**Task prompt:** Each entry must be restated word for word, with nothing omitted.
:: Data in this exercise ::
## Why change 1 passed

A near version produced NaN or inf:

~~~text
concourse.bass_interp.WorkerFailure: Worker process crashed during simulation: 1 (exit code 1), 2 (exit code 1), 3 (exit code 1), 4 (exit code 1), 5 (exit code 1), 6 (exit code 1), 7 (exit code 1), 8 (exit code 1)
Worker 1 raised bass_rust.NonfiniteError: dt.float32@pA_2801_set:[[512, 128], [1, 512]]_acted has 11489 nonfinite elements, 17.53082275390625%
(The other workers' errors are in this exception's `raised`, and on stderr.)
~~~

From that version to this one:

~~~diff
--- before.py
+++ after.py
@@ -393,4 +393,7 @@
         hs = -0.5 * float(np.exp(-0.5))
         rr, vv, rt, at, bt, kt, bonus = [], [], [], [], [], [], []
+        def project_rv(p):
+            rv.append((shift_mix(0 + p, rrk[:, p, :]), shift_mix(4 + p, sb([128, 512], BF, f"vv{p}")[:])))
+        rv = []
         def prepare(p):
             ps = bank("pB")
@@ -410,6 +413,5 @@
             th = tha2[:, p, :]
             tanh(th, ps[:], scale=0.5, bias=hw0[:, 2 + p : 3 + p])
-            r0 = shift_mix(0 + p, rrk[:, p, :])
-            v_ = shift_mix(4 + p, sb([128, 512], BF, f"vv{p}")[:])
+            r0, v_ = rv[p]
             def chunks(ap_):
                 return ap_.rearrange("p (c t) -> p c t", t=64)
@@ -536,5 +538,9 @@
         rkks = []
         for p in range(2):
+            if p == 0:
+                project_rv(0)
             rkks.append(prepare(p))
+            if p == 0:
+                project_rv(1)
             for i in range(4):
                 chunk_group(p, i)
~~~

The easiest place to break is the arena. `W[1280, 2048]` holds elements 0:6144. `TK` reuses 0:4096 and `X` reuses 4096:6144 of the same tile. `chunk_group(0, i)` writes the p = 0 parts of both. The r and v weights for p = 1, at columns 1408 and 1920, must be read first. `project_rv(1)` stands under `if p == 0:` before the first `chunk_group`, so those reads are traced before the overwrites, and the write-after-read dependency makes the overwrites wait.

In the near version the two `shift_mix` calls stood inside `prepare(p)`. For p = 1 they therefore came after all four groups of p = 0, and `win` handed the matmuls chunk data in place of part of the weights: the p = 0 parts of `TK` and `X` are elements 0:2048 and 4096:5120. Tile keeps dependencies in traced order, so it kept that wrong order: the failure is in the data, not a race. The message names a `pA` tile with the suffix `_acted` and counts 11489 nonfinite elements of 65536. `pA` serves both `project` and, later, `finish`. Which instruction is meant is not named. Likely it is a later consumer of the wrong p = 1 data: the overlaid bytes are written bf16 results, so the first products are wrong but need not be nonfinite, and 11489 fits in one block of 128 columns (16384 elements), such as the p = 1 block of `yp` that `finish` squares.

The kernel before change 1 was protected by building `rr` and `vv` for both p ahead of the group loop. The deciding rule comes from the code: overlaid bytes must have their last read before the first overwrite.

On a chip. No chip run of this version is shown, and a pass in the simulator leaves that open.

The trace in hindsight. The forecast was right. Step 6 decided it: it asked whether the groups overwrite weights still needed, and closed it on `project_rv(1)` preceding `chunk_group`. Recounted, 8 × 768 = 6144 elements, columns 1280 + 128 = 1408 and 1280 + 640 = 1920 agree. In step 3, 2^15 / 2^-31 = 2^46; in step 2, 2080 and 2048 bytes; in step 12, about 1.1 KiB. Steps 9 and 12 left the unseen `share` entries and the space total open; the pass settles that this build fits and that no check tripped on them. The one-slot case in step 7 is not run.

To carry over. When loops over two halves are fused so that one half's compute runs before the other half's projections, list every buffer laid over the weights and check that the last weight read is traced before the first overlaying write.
:::
**Solution to this exercise:**
## Why change 1 passed

A near version produced NaN or inf:

~~~text
concourse.bass_interp.WorkerFailure: Worker process crashed during simulation: 1 (exit code 1), 2 (exit code 1), 3 (exit code 1), 4 (exit code 1), 5 (exit code 1), 6 (exit code 1), 7 (exit code 1), 8 (exit code 1)
Worker 1 raised bass_rust.NonfiniteError: dt.float32@pA_2801_set:[[512, 128], [1, 512]]_acted has 11489 nonfinite elements, 17.53082275390625%
(The other workers' errors are in this exception's `raised`, and on stderr.)
~~~

From that version to this one:

~~~diff
--- before.py
+++ after.py
@@ -393,4 +393,7 @@
         hs = -0.5 * float(np.exp(-0.5))
         rr, vv, rt, at, bt, kt, bonus = [], [], [], [], [], [], []
+        def project_rv(p):
+            rv.append((shift_mix(0 + p, rrk[:, p, :]), shift_mix(4 + p, sb([128, 512], BF, f"vv{p}")[:])))
+        rv = []
         def prepare(p):
             ps = bank("pB")
@@ -410,6 +413,5 @@
             th = tha2[:, p, :]
             tanh(th, ps[:], scale=0.5, bias=hw0[:, 2 + p : 3 + p])
-            r0 = shift_mix(0 + p, rrk[:, p, :])
-            v_ = shift_mix(4 + p, sb([128, 512], BF, f"vv{p}")[:])
+            r0, v_ = rv[p]
             def chunks(ap_):
                 return ap_.rearrange("p (c t) -> p c t", t=64)
@@ -536,5 +538,9 @@
         rkks = []
         for p in range(2):
+            if p == 0:
+                project_rv(0)
             rkks.append(prepare(p))
+            if p == 0:
+                project_rv(1)
             for i in range(4):
                 chunk_group(p, i)
~~~

The easiest place to break is the arena. `W[1280, 2048]` holds elements 0:6144. `TK` reuses 0:4096 and `X` reuses 4096:6144 of the same tile. `chunk_group(0, i)` writes the p = 0 parts of both. The r and v weights for p = 1, at columns 1408 and 1920, must be read first. `project_rv(1)` stands under `if p == 0:` before the first `chunk_group`, so those reads are traced before the overwrites, and the write-after-read dependency makes the overwrites wait.

In the near version the two `shift_mix` calls stood inside `prepare(p)`. For p = 1 they therefore came after all four groups of p = 0, and `win` handed the matmuls chunk data in place of part of the weights: the p = 0 parts of `TK` and `X` are elements 0:2048 and 4096:5120. Tile keeps dependencies in traced order, so it kept that wrong order: the failure is in the data, not a race. The message names a `pA` tile with the suffix `_acted` and counts 11489 nonfinite elements of 65536. `pA` serves both `project` and, later, `finish`. Which instruction is meant is not named. Likely it is a later consumer of the wrong p = 1 data: the overlaid bytes are written bf16 results, so the first products are wrong but need not be nonfinite, and 11489 fits in one block of 128 columns (16384 elements), such as the p = 1 block of `yp` that `finish` squares.

The kernel before change 1 was protected by building `rr` and `vv` for both p ahead of the group loop. The deciding rule comes from the code: overlaid bytes must have their last read before the first overwrite.

On a chip. No chip run of this version is shown, and a pass in the simulator leaves that open.

The trace in hindsight. The forecast was right. Step 6 decided it: it asked whether the groups overwrite weights still needed, and closed it on `project_rv(1)` preceding `chunk_group`. Recounted, 8 × 768 = 6144 elements, columns 1280 + 128 = 1408 and 1280 + 640 = 1920 agree. In step 3, 2^15 / 2^-31 = 2^46; in step 2, 2080 and 2048 bytes; in step 12, about 1.1 KiB. Steps 9 and 12 left the unseen `share` entries and the space total open; the pass settles that this build fits and that no check tripped on them. The one-slot case in step 7 is not run.

To carry over. When loops over two halves are fused so that one half's compute runs before the other half's projections, list every buffer laid over the weights and check that the last weight read is traced before the first overlaying write.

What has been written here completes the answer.